### THE TASK:
Report how many lines contain the word "Identity" in the listing that follows. Give nothing besides the number.

-----

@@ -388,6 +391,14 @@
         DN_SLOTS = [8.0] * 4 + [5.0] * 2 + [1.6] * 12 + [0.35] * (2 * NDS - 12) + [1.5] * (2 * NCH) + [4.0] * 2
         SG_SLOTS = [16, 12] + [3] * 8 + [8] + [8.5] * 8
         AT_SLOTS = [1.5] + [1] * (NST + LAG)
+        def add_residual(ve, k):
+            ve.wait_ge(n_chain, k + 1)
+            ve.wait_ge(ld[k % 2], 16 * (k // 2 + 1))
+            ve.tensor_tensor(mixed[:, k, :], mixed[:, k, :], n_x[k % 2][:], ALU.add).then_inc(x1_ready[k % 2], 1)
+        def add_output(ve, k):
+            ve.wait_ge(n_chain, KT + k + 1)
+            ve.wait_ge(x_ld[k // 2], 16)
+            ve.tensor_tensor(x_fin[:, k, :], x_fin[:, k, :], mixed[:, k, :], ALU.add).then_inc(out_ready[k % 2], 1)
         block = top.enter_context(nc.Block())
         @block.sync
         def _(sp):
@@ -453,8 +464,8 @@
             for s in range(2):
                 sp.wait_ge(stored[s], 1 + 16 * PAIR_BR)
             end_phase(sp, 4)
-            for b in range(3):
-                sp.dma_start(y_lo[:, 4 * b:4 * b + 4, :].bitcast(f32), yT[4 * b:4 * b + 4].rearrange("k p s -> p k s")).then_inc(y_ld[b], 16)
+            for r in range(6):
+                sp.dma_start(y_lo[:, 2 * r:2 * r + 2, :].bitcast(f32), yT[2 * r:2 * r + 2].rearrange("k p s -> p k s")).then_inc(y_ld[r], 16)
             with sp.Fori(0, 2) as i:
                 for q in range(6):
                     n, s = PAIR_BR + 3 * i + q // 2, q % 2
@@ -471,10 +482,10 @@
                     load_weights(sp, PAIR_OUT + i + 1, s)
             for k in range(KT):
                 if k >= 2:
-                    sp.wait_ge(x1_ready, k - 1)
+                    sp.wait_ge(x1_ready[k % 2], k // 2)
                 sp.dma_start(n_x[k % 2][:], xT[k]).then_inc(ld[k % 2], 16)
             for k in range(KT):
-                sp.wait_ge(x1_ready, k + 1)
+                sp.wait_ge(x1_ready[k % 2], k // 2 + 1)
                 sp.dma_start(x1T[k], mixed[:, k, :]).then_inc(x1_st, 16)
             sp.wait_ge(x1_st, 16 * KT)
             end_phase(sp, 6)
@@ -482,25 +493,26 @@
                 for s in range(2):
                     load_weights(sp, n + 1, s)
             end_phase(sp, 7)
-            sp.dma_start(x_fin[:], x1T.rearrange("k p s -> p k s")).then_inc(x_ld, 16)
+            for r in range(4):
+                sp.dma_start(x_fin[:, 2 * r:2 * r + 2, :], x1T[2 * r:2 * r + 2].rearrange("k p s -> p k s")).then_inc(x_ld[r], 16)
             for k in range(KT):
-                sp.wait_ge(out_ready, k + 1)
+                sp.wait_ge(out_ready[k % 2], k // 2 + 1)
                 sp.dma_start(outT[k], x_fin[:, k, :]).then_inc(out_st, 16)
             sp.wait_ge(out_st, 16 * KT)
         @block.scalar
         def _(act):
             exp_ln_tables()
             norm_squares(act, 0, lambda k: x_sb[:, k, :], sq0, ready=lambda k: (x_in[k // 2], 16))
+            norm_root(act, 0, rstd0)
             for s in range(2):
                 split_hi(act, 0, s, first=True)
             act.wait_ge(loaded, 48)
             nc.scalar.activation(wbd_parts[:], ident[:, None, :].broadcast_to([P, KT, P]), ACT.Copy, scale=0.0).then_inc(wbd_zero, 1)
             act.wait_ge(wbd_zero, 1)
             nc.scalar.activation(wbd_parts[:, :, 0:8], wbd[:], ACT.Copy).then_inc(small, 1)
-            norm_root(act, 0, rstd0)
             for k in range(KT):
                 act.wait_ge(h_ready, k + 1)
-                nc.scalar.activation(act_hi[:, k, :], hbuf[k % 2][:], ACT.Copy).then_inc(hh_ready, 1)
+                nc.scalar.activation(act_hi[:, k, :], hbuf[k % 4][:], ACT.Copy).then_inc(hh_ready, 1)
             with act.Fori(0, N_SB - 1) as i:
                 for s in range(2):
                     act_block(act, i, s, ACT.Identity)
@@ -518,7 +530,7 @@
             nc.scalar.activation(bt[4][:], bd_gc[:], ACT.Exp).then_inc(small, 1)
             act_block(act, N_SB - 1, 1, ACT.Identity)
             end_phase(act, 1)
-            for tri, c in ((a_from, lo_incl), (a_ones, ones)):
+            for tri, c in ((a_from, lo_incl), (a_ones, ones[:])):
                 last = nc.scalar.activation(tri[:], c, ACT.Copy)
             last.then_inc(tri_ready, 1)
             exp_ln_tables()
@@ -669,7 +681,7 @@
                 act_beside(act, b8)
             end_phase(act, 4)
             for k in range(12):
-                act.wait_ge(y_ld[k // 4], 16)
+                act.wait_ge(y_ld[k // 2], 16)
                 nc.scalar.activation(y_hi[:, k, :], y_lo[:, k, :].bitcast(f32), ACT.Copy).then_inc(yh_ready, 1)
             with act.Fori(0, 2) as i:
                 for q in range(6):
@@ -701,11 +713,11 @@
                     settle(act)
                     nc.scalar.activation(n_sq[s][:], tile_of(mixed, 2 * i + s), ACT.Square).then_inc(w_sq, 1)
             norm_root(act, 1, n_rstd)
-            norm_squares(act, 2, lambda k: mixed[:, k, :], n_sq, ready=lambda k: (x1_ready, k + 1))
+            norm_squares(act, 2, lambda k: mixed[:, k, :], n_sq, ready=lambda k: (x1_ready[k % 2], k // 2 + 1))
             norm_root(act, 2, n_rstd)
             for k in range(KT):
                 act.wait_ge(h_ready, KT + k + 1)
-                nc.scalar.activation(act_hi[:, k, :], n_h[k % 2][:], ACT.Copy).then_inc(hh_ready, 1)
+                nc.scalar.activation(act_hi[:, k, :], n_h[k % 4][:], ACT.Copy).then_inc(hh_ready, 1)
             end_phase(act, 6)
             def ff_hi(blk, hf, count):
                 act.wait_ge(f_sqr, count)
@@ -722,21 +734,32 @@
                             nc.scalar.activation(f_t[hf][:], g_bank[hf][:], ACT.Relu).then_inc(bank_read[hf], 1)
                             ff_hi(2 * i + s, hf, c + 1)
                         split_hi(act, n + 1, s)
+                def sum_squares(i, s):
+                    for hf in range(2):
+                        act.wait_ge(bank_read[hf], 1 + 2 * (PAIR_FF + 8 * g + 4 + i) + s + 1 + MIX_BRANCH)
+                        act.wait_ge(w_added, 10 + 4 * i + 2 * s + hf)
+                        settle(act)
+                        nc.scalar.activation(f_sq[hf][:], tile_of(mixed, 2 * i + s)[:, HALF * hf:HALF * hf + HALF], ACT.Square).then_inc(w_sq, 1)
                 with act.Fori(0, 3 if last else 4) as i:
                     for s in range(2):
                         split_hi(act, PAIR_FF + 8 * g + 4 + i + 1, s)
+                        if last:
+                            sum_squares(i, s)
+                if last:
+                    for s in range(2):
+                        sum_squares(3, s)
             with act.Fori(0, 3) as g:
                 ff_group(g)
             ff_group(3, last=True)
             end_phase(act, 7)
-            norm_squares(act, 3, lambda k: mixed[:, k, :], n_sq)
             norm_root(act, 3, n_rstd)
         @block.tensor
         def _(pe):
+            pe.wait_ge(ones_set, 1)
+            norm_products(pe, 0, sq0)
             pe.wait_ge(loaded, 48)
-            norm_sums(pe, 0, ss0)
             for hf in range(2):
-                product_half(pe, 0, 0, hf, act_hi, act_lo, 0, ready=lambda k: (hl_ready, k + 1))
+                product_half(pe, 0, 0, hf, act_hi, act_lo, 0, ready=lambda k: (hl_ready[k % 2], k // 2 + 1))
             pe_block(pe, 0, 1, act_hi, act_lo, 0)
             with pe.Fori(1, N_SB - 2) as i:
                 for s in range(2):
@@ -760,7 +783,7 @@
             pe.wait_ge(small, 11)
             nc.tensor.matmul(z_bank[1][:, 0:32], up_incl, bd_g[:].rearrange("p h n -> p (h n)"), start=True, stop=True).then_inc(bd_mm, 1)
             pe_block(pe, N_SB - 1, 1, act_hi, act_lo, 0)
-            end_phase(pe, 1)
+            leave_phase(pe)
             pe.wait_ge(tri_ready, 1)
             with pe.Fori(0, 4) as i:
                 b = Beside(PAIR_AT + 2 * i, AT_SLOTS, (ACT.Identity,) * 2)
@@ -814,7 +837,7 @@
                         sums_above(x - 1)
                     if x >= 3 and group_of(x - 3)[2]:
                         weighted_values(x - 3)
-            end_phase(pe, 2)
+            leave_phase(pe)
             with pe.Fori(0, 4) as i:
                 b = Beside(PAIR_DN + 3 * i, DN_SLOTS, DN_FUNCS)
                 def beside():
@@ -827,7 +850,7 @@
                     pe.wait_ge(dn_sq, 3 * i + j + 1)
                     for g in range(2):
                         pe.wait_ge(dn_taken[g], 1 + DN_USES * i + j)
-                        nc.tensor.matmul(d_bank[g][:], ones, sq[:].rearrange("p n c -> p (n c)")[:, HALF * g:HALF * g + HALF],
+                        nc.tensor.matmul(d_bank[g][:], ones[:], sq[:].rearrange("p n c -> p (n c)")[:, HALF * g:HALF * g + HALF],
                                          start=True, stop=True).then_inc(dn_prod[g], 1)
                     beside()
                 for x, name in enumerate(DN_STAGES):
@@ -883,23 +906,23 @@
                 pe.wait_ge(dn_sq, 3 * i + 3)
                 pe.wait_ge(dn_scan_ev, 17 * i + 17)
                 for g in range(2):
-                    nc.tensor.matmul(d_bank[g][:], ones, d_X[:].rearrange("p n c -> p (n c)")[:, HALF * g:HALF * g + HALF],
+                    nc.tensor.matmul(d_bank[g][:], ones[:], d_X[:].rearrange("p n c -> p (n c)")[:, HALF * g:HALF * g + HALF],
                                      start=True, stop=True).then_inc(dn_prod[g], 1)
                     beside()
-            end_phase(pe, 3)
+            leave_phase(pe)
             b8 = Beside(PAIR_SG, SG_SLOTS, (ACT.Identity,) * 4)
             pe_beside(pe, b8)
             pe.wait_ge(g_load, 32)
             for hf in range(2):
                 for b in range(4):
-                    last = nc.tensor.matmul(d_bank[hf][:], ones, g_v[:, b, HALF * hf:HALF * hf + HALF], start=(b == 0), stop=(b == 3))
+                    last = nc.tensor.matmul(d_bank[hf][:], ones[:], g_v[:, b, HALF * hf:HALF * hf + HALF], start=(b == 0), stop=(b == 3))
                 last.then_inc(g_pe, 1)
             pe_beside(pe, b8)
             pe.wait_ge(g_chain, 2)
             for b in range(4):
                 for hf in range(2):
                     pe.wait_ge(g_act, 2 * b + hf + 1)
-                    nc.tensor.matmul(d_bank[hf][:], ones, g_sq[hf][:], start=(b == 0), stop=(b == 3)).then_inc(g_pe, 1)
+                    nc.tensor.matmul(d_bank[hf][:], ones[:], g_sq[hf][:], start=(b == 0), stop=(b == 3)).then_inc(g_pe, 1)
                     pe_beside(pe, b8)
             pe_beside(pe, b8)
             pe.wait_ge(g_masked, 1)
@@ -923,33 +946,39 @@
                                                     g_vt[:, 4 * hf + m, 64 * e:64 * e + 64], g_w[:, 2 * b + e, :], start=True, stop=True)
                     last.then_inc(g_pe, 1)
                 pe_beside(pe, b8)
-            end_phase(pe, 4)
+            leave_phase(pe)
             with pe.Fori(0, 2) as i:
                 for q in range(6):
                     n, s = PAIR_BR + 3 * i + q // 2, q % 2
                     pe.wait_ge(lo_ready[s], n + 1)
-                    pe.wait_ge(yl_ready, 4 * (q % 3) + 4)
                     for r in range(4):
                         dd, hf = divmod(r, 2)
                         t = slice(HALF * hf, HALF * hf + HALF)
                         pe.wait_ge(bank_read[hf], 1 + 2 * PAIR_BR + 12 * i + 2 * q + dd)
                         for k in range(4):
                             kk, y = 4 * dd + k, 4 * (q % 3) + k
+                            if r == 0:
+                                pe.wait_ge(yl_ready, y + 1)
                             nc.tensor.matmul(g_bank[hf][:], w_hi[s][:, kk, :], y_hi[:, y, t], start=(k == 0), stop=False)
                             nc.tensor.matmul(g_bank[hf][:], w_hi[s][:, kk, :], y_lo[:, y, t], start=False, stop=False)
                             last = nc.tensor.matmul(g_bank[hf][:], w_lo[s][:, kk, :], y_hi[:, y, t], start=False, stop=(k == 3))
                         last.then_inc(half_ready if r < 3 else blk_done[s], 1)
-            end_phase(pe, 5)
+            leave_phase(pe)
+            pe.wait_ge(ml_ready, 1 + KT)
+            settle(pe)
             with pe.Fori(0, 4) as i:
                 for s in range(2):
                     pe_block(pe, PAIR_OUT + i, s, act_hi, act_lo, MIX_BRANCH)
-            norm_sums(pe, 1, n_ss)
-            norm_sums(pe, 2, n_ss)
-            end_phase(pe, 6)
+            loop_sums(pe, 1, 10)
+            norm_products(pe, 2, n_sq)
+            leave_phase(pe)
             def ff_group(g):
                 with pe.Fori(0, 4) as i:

-----

### WORKED SOLUTION:
4